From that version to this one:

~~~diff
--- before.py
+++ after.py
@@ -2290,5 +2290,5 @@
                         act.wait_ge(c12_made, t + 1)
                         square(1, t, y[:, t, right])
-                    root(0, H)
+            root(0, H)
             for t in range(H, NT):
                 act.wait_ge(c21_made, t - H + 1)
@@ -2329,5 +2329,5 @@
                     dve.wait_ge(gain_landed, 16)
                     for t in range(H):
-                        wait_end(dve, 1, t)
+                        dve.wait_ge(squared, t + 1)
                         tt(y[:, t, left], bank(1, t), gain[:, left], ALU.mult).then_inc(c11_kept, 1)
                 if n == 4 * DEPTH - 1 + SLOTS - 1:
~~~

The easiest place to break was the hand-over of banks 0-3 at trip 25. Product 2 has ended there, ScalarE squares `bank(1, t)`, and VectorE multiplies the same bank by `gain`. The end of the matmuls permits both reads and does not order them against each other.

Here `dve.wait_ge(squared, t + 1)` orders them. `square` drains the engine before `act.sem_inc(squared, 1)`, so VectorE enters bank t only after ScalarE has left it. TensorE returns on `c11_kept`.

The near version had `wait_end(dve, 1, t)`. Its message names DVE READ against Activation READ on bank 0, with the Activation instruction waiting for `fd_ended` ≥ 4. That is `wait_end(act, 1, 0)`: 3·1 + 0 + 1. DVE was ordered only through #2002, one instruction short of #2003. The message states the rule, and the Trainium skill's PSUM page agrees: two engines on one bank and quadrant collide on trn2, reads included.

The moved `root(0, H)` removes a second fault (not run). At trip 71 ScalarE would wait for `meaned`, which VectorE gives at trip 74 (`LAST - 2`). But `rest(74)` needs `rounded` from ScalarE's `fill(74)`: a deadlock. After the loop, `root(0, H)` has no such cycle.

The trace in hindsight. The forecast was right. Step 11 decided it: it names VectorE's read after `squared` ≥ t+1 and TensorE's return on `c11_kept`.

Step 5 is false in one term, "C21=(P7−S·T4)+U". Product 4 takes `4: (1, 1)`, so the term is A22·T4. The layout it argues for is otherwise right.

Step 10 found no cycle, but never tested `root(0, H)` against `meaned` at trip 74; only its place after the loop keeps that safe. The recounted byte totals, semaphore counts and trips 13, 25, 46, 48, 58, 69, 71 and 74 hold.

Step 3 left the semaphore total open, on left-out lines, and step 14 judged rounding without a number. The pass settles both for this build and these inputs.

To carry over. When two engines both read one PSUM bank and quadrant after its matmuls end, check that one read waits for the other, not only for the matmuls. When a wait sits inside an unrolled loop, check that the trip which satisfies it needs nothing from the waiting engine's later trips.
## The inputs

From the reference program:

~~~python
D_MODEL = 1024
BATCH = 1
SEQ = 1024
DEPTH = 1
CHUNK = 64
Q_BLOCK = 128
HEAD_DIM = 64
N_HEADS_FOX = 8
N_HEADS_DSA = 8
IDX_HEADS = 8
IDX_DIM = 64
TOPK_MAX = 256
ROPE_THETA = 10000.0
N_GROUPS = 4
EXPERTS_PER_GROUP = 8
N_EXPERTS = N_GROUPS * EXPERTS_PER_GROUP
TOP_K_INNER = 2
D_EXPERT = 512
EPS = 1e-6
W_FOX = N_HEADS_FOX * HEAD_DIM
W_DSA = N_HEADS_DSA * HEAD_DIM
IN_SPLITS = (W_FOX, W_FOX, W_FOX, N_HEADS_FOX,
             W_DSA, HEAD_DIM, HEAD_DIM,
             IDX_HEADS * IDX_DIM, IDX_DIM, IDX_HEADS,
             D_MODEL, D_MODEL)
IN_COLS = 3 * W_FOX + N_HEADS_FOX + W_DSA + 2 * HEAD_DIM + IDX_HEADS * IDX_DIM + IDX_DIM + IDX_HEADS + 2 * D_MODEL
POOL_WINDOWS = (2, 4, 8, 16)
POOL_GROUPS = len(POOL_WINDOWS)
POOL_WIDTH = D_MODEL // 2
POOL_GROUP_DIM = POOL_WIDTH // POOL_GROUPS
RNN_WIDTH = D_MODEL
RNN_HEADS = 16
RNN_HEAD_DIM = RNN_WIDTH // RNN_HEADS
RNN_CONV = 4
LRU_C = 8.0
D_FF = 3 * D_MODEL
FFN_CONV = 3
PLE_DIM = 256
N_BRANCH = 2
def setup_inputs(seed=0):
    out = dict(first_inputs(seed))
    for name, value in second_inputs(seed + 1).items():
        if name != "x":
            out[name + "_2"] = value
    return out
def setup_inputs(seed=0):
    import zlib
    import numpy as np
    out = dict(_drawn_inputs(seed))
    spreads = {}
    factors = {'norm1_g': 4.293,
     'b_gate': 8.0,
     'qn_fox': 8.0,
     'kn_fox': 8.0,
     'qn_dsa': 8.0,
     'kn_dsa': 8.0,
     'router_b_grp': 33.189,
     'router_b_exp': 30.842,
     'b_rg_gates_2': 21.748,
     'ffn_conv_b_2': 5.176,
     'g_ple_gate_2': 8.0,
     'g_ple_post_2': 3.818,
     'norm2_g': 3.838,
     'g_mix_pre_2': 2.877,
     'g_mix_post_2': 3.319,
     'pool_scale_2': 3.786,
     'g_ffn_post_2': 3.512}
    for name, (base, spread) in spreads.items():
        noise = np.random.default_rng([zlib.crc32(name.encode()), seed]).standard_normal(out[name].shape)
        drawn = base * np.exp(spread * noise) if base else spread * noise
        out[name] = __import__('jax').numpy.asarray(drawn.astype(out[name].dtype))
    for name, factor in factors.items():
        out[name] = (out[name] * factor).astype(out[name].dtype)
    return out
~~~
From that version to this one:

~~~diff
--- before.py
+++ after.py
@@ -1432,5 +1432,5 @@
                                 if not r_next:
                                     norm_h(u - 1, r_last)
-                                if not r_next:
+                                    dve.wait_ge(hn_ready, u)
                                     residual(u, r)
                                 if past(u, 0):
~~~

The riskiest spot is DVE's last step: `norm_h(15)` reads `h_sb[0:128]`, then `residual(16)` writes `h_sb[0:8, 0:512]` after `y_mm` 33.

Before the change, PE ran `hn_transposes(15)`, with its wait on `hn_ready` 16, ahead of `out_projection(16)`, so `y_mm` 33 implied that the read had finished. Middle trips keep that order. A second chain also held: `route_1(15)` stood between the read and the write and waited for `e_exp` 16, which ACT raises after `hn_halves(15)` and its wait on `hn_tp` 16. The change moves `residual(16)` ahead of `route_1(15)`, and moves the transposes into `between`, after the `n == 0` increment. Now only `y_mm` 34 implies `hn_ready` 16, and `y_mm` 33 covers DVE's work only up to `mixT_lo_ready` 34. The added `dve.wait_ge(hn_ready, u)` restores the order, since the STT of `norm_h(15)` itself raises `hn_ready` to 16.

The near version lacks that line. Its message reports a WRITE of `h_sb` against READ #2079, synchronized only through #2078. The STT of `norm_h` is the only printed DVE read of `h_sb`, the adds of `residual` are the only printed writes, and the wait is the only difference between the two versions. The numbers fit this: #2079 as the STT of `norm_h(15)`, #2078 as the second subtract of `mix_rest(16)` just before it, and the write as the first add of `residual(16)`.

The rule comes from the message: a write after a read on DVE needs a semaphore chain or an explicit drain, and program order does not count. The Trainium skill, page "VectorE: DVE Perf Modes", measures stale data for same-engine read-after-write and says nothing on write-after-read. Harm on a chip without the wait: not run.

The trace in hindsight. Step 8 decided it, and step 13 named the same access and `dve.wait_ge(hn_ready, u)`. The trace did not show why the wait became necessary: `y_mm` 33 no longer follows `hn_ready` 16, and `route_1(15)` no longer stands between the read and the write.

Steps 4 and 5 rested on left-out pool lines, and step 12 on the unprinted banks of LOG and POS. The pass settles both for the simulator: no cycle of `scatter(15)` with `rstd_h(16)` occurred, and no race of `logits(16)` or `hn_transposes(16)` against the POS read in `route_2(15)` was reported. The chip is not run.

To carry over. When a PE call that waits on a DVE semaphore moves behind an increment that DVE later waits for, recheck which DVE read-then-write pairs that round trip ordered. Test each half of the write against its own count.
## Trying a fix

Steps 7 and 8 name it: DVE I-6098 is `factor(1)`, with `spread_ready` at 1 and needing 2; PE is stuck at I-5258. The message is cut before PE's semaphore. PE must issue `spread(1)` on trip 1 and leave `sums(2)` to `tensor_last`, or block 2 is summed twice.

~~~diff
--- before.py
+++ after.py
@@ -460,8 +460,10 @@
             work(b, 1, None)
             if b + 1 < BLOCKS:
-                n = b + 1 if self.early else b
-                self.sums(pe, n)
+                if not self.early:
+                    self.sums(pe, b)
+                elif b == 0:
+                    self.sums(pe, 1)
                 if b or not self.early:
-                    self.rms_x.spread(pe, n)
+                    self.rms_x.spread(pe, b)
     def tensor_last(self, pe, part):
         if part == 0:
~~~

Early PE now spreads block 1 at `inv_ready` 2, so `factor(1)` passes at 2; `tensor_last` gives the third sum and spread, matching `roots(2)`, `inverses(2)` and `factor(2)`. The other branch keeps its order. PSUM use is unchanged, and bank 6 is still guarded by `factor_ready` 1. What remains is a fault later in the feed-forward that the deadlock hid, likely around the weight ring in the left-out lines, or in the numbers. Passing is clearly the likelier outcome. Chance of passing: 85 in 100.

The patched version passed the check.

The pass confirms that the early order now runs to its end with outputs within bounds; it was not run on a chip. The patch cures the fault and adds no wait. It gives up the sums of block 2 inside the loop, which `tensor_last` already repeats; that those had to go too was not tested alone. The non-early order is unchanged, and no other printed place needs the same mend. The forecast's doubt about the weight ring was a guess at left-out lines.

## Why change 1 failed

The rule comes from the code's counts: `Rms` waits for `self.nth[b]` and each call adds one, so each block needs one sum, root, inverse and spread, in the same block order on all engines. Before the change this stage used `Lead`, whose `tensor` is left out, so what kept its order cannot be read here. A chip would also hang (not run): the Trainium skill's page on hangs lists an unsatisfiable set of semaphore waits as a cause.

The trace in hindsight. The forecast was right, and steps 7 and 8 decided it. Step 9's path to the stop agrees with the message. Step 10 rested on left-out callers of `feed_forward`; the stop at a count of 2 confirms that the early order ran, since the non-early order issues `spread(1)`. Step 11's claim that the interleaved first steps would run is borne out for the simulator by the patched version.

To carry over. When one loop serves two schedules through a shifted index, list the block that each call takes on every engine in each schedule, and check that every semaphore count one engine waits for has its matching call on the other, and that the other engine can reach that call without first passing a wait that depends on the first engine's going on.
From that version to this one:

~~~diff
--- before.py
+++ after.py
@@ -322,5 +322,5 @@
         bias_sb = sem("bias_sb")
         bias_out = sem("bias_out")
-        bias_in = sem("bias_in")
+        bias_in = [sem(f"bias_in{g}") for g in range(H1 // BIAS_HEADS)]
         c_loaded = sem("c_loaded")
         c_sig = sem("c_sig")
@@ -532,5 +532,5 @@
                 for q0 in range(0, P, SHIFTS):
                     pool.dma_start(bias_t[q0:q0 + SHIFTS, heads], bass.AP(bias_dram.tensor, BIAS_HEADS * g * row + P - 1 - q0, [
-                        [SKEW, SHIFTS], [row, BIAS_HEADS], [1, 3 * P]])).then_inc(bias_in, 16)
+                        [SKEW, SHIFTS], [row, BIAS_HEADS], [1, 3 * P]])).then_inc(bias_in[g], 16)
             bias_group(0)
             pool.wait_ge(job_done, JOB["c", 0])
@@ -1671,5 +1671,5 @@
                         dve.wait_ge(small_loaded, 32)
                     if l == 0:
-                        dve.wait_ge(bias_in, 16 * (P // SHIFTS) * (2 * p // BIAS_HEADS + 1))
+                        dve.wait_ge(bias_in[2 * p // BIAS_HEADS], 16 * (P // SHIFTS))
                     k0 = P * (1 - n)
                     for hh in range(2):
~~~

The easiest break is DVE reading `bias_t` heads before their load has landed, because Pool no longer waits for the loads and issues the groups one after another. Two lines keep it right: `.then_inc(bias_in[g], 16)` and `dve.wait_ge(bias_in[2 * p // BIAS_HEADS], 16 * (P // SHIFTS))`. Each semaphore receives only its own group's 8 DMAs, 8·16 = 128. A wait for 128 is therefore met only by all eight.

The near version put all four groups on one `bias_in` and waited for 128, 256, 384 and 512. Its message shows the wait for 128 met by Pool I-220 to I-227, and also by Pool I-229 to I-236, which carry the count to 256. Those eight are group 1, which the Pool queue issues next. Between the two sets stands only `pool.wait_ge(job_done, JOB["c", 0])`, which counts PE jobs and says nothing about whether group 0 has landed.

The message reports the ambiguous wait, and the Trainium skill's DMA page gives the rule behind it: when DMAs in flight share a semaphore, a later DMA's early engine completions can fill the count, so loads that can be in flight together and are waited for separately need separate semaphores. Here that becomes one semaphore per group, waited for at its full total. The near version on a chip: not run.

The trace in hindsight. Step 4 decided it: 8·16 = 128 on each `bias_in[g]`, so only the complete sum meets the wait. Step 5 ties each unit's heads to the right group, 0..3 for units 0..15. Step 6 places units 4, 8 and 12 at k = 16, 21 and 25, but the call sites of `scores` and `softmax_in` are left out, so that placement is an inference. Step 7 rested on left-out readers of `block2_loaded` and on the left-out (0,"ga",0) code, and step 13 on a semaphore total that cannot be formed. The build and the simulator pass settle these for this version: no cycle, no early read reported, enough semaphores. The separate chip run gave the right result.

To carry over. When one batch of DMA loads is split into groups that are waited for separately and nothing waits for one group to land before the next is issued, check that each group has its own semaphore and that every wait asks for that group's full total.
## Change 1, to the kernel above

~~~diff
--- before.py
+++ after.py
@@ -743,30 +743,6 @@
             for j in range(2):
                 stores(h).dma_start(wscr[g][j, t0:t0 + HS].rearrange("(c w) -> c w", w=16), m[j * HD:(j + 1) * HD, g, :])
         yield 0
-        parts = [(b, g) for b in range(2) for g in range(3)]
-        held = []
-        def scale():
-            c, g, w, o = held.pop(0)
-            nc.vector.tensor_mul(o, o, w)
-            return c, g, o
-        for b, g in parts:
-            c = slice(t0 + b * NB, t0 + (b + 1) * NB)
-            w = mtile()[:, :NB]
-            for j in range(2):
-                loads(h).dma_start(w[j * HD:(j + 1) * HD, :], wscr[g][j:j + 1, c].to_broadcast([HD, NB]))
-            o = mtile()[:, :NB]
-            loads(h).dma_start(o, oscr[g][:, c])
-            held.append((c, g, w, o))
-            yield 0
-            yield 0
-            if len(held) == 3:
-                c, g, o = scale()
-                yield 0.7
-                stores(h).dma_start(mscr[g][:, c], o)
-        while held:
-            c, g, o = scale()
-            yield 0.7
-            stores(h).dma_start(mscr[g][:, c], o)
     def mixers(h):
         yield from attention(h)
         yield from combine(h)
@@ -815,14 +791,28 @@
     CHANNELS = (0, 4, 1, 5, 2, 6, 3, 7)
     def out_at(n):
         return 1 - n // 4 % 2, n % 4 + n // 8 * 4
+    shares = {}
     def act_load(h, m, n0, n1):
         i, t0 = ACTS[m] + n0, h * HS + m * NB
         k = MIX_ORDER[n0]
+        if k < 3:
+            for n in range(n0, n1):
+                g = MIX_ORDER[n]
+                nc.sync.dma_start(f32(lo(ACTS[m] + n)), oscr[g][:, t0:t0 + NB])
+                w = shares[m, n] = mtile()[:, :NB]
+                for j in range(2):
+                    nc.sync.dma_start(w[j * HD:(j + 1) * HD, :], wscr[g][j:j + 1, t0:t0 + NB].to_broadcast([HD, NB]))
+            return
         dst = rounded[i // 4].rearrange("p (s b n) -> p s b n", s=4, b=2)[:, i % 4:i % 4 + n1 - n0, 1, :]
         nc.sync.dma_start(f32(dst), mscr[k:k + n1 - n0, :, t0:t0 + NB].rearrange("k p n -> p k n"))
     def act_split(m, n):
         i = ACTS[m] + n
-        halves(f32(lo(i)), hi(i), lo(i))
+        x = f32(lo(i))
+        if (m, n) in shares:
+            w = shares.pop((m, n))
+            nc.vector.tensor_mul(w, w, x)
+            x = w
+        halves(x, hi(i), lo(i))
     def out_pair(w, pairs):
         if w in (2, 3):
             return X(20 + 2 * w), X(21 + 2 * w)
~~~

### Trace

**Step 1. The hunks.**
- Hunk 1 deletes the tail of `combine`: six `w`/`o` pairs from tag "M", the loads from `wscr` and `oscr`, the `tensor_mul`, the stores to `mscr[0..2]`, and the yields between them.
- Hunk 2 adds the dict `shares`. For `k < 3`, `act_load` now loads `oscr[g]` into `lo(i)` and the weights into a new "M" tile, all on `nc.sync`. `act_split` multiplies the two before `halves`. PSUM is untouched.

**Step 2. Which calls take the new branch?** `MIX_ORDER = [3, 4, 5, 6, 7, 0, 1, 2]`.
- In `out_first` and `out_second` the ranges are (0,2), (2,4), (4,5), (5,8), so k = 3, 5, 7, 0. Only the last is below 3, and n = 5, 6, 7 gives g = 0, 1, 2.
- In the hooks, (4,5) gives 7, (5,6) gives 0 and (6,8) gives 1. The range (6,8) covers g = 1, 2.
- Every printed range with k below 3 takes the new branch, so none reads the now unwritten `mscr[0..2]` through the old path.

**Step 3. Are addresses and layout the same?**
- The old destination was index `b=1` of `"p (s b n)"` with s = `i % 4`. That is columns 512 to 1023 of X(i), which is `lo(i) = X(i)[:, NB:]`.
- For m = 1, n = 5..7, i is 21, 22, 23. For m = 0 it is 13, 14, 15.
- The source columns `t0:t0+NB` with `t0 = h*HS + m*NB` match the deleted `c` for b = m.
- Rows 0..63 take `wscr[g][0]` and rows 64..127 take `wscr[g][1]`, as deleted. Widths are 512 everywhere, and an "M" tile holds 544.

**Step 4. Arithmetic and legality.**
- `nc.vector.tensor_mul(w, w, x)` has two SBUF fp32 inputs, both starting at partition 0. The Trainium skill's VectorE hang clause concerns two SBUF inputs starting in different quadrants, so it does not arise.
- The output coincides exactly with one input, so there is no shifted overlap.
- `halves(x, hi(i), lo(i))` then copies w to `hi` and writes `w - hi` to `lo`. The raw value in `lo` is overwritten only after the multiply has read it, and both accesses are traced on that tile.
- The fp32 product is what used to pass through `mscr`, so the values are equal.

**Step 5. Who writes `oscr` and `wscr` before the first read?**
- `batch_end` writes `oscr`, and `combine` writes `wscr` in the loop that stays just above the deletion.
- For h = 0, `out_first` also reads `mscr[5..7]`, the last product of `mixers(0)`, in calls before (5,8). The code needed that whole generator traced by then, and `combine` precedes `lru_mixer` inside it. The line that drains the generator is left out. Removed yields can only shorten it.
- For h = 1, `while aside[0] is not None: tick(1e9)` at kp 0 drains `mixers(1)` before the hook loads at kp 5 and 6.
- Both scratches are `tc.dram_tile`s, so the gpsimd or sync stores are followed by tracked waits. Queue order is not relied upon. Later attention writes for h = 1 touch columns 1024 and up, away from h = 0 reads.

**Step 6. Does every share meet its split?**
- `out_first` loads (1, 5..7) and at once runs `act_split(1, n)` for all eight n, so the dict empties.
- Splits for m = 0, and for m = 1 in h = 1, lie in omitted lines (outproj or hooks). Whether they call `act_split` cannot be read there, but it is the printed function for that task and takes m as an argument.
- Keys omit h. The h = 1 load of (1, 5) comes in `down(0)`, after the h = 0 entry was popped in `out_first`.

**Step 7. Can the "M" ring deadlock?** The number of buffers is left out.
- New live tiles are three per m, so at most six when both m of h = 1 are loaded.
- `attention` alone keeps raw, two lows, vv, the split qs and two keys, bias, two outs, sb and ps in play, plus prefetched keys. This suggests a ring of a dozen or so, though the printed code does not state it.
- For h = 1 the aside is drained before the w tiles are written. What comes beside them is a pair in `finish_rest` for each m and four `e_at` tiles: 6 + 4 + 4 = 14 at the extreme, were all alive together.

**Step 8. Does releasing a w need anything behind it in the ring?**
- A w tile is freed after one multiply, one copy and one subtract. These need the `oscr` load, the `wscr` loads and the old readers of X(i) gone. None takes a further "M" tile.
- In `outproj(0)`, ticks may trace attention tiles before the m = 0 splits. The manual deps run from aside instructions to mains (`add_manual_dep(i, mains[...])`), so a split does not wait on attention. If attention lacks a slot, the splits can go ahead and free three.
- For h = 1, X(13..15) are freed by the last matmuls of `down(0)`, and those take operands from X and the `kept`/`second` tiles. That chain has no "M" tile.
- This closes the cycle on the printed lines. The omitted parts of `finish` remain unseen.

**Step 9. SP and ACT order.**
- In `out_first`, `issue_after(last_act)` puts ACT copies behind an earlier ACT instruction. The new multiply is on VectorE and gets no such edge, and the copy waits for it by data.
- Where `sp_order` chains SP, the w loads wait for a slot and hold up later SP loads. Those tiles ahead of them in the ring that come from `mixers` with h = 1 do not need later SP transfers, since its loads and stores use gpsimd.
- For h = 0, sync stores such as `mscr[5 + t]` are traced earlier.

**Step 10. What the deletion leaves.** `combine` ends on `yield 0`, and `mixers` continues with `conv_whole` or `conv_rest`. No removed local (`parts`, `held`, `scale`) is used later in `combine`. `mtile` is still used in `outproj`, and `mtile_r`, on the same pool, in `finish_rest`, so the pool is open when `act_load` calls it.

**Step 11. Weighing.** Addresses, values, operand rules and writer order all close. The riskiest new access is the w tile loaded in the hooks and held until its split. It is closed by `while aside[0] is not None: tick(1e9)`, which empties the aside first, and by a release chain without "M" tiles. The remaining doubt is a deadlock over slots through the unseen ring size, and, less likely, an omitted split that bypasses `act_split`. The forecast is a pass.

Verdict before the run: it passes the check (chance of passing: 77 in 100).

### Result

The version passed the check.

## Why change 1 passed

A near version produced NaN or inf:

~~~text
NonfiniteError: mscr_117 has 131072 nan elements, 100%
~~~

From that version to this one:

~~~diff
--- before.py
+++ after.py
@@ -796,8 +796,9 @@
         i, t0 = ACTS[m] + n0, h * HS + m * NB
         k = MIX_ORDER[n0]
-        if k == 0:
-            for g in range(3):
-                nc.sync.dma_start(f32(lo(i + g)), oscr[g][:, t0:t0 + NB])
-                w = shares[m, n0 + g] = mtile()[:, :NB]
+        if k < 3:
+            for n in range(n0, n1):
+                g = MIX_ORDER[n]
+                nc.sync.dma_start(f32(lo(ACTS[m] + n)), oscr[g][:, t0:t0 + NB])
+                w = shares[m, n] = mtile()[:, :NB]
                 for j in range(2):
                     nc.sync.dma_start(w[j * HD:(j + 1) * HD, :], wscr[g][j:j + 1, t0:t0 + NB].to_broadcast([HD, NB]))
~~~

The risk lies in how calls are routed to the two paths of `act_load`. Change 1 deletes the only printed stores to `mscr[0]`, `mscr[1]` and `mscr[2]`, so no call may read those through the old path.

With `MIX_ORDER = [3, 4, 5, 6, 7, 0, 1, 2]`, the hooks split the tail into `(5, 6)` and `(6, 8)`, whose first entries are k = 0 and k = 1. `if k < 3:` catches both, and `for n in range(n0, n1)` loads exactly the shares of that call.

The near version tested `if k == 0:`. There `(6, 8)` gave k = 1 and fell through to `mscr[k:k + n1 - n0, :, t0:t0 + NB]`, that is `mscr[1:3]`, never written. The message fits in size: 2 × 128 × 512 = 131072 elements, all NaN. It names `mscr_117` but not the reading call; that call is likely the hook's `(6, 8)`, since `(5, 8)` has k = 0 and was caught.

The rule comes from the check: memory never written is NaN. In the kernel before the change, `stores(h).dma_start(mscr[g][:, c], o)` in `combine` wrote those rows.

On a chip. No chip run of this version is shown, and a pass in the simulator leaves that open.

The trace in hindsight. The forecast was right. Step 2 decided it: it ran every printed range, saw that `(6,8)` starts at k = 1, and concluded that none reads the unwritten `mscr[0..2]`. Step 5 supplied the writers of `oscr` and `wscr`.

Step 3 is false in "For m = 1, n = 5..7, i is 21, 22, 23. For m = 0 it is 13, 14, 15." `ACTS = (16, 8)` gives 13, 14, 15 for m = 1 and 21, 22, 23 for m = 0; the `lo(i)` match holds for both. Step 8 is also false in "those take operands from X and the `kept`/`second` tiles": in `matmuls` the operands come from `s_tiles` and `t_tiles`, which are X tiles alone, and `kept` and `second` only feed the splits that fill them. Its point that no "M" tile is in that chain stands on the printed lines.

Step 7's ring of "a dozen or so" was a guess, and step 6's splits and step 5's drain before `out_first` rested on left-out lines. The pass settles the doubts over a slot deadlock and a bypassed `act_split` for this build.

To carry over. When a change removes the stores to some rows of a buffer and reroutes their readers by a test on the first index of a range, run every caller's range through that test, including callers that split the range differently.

--- Task statement ---
Count of lines that include "deletes" in the records above: write that value only.

--- Answer space ---
2